> **What the exercise asks**
From the entries below, list each line with "program".

> **Data for this task**
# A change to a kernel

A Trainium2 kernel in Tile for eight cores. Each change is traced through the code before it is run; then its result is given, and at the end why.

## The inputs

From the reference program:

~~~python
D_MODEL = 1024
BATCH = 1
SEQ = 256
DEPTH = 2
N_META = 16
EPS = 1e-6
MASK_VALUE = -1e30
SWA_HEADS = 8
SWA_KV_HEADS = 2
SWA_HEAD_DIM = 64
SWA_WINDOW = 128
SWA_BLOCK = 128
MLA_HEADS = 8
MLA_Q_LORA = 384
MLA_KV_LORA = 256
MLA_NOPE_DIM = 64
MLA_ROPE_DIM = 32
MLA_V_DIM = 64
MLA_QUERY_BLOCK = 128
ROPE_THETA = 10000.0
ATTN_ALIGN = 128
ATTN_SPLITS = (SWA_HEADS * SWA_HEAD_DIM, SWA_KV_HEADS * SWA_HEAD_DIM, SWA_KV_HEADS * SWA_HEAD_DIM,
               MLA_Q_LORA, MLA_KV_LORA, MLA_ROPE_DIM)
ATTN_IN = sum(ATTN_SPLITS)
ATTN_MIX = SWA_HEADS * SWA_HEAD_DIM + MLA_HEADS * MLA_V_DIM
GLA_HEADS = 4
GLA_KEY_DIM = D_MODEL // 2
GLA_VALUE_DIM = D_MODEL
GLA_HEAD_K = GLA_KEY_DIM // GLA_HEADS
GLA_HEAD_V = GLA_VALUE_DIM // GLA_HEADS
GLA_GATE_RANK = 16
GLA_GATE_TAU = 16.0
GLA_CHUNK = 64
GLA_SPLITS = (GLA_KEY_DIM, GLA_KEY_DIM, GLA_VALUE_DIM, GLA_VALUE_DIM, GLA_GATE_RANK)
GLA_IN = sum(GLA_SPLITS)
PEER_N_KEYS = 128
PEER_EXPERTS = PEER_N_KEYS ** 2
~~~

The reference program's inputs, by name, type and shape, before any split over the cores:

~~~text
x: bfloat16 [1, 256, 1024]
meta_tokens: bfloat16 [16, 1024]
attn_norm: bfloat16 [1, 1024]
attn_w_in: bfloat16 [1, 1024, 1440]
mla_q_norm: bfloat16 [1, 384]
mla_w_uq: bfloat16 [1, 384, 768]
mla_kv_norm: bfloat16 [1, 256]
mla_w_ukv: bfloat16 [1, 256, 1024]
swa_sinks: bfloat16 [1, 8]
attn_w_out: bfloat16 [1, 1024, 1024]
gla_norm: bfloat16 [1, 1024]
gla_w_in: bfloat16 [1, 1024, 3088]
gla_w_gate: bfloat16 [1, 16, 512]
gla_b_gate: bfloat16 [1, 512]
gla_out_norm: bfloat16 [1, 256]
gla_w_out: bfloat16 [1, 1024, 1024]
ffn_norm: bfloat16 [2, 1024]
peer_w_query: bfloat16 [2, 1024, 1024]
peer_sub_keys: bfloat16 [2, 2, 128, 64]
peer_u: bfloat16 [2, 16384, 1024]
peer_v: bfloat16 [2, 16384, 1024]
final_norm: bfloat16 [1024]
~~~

> **Exercise response**
From the reference program:
The reference program's inputs, by name, type and shape, before any split over the cores:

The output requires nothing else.